### What you should do
Below are records; copy every line among them that contains the word "eight".

### Data to examine
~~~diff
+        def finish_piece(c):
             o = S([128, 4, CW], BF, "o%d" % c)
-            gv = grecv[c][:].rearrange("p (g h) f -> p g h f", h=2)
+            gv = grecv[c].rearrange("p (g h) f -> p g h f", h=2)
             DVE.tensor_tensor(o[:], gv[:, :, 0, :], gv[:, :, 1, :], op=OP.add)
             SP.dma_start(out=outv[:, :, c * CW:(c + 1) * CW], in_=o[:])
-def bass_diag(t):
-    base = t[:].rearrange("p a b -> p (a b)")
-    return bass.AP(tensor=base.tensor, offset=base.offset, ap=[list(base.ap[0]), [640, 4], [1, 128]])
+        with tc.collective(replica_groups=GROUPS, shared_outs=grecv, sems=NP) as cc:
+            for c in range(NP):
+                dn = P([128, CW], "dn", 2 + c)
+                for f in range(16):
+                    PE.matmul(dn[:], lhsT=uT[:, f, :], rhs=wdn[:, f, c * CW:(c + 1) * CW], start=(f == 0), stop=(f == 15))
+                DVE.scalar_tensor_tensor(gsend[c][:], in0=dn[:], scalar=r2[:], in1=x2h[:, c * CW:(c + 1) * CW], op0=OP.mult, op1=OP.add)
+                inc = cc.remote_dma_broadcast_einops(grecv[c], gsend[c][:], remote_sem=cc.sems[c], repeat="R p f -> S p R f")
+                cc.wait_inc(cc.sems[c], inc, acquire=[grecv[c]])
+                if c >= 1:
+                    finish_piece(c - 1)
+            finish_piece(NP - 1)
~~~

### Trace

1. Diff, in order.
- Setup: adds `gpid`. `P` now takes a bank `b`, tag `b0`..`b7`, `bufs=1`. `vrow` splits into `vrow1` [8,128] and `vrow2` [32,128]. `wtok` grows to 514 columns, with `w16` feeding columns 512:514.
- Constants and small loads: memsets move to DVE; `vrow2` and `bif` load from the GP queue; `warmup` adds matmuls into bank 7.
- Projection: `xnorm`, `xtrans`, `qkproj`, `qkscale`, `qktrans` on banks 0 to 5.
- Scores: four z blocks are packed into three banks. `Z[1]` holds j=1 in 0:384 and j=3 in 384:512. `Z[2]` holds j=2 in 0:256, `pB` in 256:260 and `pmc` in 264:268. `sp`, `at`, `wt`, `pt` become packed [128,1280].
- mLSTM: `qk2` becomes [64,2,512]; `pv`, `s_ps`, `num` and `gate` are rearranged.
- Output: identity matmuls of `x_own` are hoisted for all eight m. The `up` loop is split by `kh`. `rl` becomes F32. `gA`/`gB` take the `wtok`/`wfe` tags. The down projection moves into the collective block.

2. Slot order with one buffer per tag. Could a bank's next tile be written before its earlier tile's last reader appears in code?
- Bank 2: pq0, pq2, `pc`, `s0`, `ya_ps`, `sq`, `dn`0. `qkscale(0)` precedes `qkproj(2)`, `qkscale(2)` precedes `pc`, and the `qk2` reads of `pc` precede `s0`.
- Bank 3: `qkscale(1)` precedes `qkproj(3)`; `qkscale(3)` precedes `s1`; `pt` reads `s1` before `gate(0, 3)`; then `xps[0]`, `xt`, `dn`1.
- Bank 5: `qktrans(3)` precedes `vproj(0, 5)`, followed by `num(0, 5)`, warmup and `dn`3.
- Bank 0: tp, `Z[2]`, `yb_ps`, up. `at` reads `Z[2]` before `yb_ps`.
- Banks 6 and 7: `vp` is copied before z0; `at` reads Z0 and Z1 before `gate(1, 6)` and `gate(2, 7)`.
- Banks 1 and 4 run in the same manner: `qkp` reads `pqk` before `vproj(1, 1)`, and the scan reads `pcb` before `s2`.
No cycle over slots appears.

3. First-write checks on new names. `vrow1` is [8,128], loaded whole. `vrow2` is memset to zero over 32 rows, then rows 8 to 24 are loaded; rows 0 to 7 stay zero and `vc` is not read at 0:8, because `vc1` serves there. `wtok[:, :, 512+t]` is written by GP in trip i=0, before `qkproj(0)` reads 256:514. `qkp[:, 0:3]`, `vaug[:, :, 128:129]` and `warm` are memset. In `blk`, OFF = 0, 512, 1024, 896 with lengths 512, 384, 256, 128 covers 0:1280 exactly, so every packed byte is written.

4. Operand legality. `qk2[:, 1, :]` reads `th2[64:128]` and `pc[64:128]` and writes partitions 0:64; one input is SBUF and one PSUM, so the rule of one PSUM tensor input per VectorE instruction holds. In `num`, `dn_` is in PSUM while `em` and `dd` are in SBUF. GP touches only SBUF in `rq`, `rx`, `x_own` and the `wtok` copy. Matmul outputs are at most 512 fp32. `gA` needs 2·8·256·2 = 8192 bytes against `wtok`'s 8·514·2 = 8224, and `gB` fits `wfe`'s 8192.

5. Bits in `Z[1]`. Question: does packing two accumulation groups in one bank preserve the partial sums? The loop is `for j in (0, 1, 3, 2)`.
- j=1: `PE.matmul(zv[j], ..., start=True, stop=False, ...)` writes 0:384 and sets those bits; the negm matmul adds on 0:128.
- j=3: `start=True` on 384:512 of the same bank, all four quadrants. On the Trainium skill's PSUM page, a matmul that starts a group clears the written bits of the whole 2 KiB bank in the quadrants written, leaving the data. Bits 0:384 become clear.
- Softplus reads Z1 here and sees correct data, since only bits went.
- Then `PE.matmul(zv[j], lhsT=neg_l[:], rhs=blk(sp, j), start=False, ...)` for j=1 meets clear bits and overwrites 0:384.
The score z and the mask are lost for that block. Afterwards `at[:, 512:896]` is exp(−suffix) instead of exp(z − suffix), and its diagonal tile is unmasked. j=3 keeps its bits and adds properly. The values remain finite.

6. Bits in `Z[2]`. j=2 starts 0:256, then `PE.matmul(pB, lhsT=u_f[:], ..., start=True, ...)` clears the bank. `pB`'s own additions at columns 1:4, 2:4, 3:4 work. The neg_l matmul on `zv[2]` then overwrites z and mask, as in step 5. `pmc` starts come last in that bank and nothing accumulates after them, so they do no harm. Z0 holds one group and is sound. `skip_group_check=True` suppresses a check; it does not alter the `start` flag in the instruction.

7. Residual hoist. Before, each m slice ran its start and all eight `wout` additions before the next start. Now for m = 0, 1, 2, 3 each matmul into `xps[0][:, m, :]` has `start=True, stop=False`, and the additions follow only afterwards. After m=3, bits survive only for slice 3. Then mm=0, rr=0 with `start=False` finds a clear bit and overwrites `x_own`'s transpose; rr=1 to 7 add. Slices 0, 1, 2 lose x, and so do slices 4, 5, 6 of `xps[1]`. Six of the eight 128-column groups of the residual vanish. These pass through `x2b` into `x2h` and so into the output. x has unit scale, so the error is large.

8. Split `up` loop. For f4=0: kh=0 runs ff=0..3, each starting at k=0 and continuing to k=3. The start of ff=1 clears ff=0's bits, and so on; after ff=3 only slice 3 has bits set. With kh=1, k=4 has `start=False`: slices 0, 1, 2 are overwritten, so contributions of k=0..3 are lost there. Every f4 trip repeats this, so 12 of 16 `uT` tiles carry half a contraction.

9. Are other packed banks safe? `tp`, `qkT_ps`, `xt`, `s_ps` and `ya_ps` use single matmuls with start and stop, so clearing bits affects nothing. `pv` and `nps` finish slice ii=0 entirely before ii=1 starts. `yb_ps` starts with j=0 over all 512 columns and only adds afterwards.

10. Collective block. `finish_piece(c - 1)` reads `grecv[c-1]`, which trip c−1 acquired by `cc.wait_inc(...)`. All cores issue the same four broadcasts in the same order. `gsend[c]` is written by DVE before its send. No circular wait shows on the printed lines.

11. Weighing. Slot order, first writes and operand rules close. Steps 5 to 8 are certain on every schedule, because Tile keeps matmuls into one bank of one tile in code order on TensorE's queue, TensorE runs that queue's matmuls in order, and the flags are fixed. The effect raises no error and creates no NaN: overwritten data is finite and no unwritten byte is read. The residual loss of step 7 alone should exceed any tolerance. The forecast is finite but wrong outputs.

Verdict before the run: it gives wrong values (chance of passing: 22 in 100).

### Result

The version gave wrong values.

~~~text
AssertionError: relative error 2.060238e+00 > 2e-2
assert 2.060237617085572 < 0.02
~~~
---
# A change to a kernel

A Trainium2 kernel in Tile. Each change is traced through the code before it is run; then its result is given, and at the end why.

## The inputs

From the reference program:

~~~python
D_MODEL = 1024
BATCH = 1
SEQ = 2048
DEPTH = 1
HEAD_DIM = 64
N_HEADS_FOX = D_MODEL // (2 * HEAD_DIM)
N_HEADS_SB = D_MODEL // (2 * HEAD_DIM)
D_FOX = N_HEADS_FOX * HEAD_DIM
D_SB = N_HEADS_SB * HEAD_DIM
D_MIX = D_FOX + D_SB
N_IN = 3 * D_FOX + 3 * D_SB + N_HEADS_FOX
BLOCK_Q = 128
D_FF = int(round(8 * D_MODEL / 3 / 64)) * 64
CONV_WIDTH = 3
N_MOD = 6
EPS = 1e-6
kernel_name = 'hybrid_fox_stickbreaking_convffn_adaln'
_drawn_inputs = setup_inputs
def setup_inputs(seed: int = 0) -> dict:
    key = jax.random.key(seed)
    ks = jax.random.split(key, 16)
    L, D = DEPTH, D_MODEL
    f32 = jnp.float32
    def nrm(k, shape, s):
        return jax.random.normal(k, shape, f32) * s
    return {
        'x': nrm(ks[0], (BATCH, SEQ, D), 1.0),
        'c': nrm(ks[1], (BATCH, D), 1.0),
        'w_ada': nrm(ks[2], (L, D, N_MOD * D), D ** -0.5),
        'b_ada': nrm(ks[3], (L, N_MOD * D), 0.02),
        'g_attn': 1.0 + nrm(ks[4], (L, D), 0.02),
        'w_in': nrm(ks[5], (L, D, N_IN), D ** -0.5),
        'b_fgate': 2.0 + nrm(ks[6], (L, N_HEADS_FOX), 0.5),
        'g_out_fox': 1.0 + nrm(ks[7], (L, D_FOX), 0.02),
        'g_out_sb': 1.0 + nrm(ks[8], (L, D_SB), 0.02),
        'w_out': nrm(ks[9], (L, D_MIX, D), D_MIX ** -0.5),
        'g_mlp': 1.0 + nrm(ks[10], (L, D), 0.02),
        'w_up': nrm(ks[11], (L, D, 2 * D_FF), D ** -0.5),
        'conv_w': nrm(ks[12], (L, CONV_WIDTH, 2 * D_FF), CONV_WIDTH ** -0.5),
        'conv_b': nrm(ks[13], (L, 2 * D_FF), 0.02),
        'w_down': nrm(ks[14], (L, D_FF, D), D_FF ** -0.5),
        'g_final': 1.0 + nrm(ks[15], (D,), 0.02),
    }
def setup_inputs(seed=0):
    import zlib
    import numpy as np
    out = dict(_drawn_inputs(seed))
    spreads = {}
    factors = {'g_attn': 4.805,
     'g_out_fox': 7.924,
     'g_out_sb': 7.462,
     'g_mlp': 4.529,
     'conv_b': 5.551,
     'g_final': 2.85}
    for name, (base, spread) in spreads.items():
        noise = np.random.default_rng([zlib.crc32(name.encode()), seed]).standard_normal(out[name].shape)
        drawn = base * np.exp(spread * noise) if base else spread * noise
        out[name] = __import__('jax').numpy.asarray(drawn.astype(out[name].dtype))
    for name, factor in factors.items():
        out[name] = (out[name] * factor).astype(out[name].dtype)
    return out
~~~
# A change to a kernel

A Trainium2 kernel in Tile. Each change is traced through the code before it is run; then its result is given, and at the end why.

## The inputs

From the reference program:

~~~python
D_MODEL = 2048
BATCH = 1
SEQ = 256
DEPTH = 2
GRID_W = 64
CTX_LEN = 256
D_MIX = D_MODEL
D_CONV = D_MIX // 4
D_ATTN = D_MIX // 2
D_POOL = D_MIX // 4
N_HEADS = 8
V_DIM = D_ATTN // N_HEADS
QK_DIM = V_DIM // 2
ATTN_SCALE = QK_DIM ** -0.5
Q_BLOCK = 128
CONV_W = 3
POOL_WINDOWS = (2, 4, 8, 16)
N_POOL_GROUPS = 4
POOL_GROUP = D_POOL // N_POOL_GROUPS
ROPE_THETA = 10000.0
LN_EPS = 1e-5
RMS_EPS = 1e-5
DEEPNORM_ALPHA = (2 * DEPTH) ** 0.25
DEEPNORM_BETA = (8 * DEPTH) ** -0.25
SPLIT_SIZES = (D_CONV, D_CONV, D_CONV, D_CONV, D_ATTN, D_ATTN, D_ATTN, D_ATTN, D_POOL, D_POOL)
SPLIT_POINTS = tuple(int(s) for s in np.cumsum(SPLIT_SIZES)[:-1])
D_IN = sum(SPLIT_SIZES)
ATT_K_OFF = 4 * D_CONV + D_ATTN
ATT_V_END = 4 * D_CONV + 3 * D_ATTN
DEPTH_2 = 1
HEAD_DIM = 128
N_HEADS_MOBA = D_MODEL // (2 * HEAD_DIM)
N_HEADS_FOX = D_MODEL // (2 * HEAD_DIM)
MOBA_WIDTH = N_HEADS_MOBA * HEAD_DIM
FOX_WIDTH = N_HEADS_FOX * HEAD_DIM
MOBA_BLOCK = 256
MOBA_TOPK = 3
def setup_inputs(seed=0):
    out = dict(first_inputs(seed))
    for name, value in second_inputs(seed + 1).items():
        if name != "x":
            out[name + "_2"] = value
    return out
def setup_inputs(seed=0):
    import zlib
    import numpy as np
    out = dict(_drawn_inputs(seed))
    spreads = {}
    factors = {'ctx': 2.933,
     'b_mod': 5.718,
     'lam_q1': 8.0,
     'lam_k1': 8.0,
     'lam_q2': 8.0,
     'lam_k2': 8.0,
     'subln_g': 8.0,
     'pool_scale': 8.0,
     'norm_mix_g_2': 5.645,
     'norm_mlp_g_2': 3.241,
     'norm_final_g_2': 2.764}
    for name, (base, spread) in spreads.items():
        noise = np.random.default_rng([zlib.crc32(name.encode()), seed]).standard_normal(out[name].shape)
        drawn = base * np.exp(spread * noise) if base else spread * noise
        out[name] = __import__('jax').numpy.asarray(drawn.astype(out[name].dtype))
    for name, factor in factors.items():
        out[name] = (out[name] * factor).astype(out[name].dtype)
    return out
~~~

### Result of the task
- Output: identity matmuls of `x_own` are hoisted for all eight m. The `up` loop is split by `kh`. `rl` becomes F32. `gA`/`gB` take the `wtok`/`wfe` tags. The down projection moves into the collective block.
7. Residual hoist. Before, each m slice ran its start and all eight `wout` additions before the next start. Now for m = 0, 1, 2, 3 each matmul into `xps[0][:, m, :]` has `start=True, stop=False`, and the additions follow only afterwards. After m=3, bits survive only for slice 3. Then mm=0, rr=0 with `start=False` finds a clear bit and overwrites `x_own`'s transpose; rr=1 to 7 add. Slices 0, 1, 2 lose x, and so do slices 4, 5, 6 of `xps[1]`. Six of the eight 128-column groups of the residual vanish. These pass through `x2b` into `x2h` and so into the output. x has unit scale, so the error is large.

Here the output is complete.